> **Exercise description**: Copy out the lines of the records below, and only those lines, from the one with "mlp.hidden(k, 0, 0)" through the one with "mlp.send_first(k)", exactly as they appear.

> **Records from a dataset**:
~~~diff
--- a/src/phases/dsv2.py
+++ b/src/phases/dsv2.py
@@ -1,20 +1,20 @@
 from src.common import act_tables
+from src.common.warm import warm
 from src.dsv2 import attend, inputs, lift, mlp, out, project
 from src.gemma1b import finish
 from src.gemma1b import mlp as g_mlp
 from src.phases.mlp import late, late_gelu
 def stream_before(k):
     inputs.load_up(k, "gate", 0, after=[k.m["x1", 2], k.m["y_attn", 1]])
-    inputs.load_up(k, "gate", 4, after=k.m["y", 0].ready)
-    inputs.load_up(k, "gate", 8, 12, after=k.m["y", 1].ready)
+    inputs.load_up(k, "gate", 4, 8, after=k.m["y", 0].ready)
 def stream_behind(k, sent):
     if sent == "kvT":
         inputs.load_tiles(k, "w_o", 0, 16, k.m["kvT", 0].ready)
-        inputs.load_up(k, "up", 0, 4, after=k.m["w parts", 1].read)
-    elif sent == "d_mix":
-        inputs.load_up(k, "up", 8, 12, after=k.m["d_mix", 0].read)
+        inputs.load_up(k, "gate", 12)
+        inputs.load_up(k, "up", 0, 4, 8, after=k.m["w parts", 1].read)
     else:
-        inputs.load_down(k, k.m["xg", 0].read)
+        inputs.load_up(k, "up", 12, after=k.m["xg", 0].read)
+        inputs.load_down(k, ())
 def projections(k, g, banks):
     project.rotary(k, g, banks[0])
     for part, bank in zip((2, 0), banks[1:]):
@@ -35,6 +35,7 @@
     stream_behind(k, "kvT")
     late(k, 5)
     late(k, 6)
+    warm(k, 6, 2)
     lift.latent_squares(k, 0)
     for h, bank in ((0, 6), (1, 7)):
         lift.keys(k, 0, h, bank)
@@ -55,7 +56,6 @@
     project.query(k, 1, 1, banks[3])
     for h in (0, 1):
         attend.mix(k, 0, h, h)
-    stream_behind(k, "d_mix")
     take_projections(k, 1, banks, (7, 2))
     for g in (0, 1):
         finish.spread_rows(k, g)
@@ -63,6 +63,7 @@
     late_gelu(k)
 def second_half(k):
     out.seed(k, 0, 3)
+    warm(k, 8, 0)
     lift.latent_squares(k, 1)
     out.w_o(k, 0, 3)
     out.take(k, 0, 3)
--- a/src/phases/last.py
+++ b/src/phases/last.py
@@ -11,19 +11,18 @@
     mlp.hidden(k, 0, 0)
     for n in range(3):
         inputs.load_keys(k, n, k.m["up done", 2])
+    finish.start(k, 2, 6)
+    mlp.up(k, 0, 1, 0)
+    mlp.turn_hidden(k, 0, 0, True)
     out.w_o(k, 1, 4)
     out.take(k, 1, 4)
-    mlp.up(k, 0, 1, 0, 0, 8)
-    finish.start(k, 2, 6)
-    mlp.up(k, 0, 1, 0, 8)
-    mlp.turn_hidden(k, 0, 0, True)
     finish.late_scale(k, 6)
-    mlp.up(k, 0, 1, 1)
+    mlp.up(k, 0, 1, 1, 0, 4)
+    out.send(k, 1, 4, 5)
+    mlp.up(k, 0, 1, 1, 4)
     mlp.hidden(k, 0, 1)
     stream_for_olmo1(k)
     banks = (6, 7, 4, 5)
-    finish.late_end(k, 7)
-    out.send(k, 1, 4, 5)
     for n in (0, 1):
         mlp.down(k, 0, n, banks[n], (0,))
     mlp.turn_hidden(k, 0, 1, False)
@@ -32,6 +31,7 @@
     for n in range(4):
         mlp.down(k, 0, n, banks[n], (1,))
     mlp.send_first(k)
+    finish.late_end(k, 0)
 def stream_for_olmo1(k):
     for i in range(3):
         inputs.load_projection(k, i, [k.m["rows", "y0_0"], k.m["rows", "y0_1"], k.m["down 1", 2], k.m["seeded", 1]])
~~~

> **Reply to the exercise**:
     mlp.hidden(k, 0, 0)
     for n in range(3):
         inputs.load_keys(k, n, k.m["up done", 2])
+    finish.start(k, 2, 6)
+    mlp.up(k, 0, 1, 0)
+    mlp.turn_hidden(k, 0, 0, True)
     out.w_o(k, 1, 4)
     out.take(k, 1, 4)
-    mlp.up(k, 0, 1, 0, 0, 8)
-    finish.start(k, 2, 6)
-    mlp.up(k, 0, 1, 0, 8)
-    mlp.turn_hidden(k, 0, 0, True)
     finish.late_scale(k, 6)
-    mlp.up(k, 0, 1, 1)
+    mlp.up(k, 0, 1, 1, 0, 4)
+    out.send(k, 1, 4, 5)
+    mlp.up(k, 0, 1, 1, 4)
     mlp.hidden(k, 0, 1)
     stream_for_olmo1(k)
     banks = (6, 7, 4, 5)
-    finish.late_end(k, 7)
-    out.send(k, 1, 4, 5)
     for n in (0, 1):
         mlp.down(k, 0, n, banks[n], (0,))
     mlp.turn_hidden(k, 0, 1, False)
@@ -32,6 +31,7 @@
     for n in range(4):
         mlp.down(k, 0, n, banks[n], (1,))
     mlp.send_first(k)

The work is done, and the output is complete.